(Stored items from a collection)
........
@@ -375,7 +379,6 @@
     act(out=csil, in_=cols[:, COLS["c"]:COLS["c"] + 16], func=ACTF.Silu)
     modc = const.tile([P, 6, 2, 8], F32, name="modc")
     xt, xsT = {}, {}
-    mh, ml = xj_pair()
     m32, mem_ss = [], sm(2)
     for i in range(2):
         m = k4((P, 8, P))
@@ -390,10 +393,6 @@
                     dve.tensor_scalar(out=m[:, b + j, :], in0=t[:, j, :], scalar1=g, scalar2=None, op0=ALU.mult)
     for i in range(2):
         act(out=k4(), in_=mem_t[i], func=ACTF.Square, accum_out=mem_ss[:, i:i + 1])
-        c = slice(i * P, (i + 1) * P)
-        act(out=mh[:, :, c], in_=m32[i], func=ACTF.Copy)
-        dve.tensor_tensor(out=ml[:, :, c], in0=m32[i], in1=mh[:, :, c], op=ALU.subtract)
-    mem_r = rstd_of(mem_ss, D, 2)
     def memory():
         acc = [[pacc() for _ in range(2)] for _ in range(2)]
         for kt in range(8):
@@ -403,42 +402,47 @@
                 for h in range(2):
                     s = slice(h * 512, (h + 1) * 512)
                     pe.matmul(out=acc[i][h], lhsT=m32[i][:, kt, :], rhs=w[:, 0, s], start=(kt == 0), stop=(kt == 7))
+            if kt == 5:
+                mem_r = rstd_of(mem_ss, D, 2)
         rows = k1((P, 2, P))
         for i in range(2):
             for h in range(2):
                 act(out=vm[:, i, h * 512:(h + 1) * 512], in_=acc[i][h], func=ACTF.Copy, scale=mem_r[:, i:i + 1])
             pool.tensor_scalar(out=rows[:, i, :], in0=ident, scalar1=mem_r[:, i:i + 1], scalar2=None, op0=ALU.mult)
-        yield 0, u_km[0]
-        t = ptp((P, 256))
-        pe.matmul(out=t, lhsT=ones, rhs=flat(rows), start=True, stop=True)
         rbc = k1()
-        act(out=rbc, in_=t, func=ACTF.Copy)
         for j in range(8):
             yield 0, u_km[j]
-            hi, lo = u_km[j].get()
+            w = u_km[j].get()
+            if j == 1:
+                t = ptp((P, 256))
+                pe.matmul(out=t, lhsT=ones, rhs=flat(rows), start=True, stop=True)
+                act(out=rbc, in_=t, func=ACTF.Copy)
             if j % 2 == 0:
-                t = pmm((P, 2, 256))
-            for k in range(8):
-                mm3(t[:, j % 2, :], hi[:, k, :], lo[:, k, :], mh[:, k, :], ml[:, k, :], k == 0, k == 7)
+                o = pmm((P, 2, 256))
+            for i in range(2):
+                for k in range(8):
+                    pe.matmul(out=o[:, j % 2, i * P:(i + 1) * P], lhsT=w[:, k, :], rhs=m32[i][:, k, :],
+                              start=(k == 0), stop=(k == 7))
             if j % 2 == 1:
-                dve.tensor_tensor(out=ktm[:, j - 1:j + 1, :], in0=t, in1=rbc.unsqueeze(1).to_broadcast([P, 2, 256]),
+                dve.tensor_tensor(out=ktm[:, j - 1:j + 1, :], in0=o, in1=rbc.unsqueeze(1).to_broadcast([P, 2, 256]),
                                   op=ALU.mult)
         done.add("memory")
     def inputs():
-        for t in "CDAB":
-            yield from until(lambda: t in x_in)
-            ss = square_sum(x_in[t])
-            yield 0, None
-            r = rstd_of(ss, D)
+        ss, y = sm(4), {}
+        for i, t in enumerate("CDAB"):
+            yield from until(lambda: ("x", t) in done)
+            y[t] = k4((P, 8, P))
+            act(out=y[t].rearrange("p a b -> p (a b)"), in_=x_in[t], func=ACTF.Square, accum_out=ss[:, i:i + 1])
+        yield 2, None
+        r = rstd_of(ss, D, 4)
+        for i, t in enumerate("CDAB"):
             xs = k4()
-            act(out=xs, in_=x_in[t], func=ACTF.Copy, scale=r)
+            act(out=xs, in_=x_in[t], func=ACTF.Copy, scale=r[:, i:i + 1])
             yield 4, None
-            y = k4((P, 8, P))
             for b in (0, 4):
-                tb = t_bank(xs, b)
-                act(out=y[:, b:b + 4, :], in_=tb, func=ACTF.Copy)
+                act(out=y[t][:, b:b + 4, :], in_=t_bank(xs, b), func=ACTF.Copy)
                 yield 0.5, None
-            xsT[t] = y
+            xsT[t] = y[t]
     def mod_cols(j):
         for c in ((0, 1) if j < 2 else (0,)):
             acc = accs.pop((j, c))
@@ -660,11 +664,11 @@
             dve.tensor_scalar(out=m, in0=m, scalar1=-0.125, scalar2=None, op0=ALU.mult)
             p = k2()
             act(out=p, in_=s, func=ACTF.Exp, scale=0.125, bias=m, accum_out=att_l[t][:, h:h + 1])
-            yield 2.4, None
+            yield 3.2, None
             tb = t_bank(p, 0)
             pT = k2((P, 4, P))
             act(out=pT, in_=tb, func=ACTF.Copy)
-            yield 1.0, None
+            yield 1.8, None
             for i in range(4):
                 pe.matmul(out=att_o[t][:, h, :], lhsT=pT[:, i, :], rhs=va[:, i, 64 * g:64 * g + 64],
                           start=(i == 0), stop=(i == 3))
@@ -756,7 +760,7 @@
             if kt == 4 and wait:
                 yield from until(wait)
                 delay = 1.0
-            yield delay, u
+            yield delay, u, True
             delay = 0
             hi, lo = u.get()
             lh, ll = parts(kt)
........
* What you have to do: Each record above needs to be set down again, word for word.

* Task response:
@@ -375,7 +379,6 @@
     act(out=csil, in_=cols[:, COLS["c"]:COLS["c"] + 16], func=ACTF.Silu)
     modc = const.tile([P, 6, 2, 8], F32, name="modc")
     xt, xsT = {}, {}
-    mh, ml = xj_pair()
     m32, mem_ss = [], sm(2)
     for i in range(2):
         m = k4((P, 8, P))
@@ -390,10 +393,6 @@
                     dve.tensor_scalar(out=m[:, b + j, :], in0=t[:, j, :], scalar1=g, scalar2=None, op0=ALU.mult)
     for i in range(2):
         act(out=k4(), in_=mem_t[i], func=ACTF.Square, accum_out=mem_ss[:, i:i + 1])
-        c = slice(i * P, (i + 1) * P)
-        act(out=mh[:, :, c], in_=m32[i], func=ACTF.Copy)
-        dve.tensor_tensor(out=ml[:, :, c], in0=m32[i], in1=mh[:, :, c], op=ALU.subtract)
-    mem_r = rstd_of(mem_ss, D, 2)
     def memory():
         acc = [[pacc() for _ in range(2)] for _ in range(2)]
         for kt in range(8):
@@ -403,42 +402,47 @@
                 for h in range(2):
                     s = slice(h * 512, (h + 1) * 512)
                     pe.matmul(out=acc[i][h], lhsT=m32[i][:, kt, :], rhs=w[:, 0, s], start=(kt == 0), stop=(kt == 7))
+            if kt == 5:
+                mem_r = rstd_of(mem_ss, D, 2)
         rows = k1((P, 2, P))
         for i in range(2):
             for h in range(2):
                 act(out=vm[:, i, h * 512:(h + 1) * 512], in_=acc[i][h], func=ACTF.Copy, scale=mem_r[:, i:i + 1])
             pool.tensor_scalar(out=rows[:, i, :], in0=ident, scalar1=mem_r[:, i:i + 1], scalar2=None, op0=ALU.mult)
-        yield 0, u_km[0]
-        t = ptp((P, 256))
-        pe.matmul(out=t, lhsT=ones, rhs=flat(rows), start=True, stop=True)
         rbc = k1()
-        act(out=rbc, in_=t, func=ACTF.Copy)
         for j in range(8):
             yield 0, u_km[j]
-            hi, lo = u_km[j].get()
+            w = u_km[j].get()
+            if j == 1:
+                t = ptp((P, 256))
+                pe.matmul(out=t, lhsT=ones, rhs=flat(rows), start=True, stop=True)
+                act(out=rbc, in_=t, func=ACTF.Copy)
             if j % 2 == 0:
-                t = pmm((P, 2, 256))
-            for k in range(8):
-                mm3(t[:, j % 2, :], hi[:, k, :], lo[:, k, :], mh[:, k, :], ml[:, k, :], k == 0, k == 7)
+                o = pmm((P, 2, 256))
+            for i in range(2):
+                for k in range(8):
+                    pe.matmul(out=o[:, j % 2, i * P:(i + 1) * P], lhsT=w[:, k, :], rhs=m32[i][:, k, :],
+                              start=(k == 0), stop=(k == 7))
             if j % 2 == 1:
-                dve.tensor_tensor(out=ktm[:, j - 1:j + 1, :], in0=t, in1=rbc.unsqueeze(1).to_broadcast([P, 2, 256]),
+                dve.tensor_tensor(out=ktm[:, j - 1:j + 1, :], in0=o, in1=rbc.unsqueeze(1).to_broadcast([P, 2, 256]),
                                   op=ALU.mult)
         done.add("memory")
     def inputs():
-        for t in "CDAB":
-            yield from until(lambda: t in x_in)
-            ss = square_sum(x_in[t])
-            yield 0, None
-            r = rstd_of(ss, D)
+        ss, y = sm(4), {}
+        for i, t in enumerate("CDAB"):
+            yield from until(lambda: ("x", t) in done)
+            y[t] = k4((P, 8, P))
+            act(out=y[t].rearrange("p a b -> p (a b)"), in_=x_in[t], func=ACTF.Square, accum_out=ss[:, i:i + 1])
+        yield 2, None
+        r = rstd_of(ss, D, 4)
+        for i, t in enumerate("CDAB"):
             xs = k4()
-            act(out=xs, in_=x_in[t], func=ACTF.Copy, scale=r)
+            act(out=xs, in_=x_in[t], func=ACTF.Copy, scale=r[:, i:i + 1])
             yield 4, None
-            y = k4((P, 8, P))
             for b in (0, 4):
-                tb = t_bank(xs, b)
-                act(out=y[:, b:b + 4, :], in_=tb, func=ACTF.Copy)
+                act(out=y[t][:, b:b + 4, :], in_=t_bank(xs, b), func=ACTF.Copy)
                 yield 0.5, None
-            xsT[t] = y
+            xsT[t] = y[t]
     def mod_cols(j):
         for c in ((0, 1) if j < 2 else (0,)):
             acc = accs.pop((j, c))
@@ -660,11 +664,11 @@
             dve.tensor_scalar(out=m, in0=m, scalar1=-0.125, scalar2=None, op0=ALU.mult)
             p = k2()
             act(out=p, in_=s, func=ACTF.Exp, scale=0.125, bias=m, accum_out=att_l[t][:, h:h + 1])
-            yield 2.4, None
+            yield 3.2, None
             tb = t_bank(p, 0)
             pT = k2((P, 4, P))
             act(out=pT, in_=tb, func=ACTF.Copy)
-            yield 1.0, None
+            yield 1.8, None
             for i in range(4):
                 pe.matmul(out=att_o[t][:, h, :], lhsT=pT[:, i, :], rhs=va[:, i, 64 * g:64 * g + 64],
                           start=(i == 0), stop=(i == 3))
@@ -756,7 +760,7 @@
             if kt == 4 and wait:
                 yield from until(wait)
                 delay = 1.0
-            yield delay, u
+            yield delay, u, True
             delay = 0
             hi, lo = u.get()
             lh, ll = parts(kt)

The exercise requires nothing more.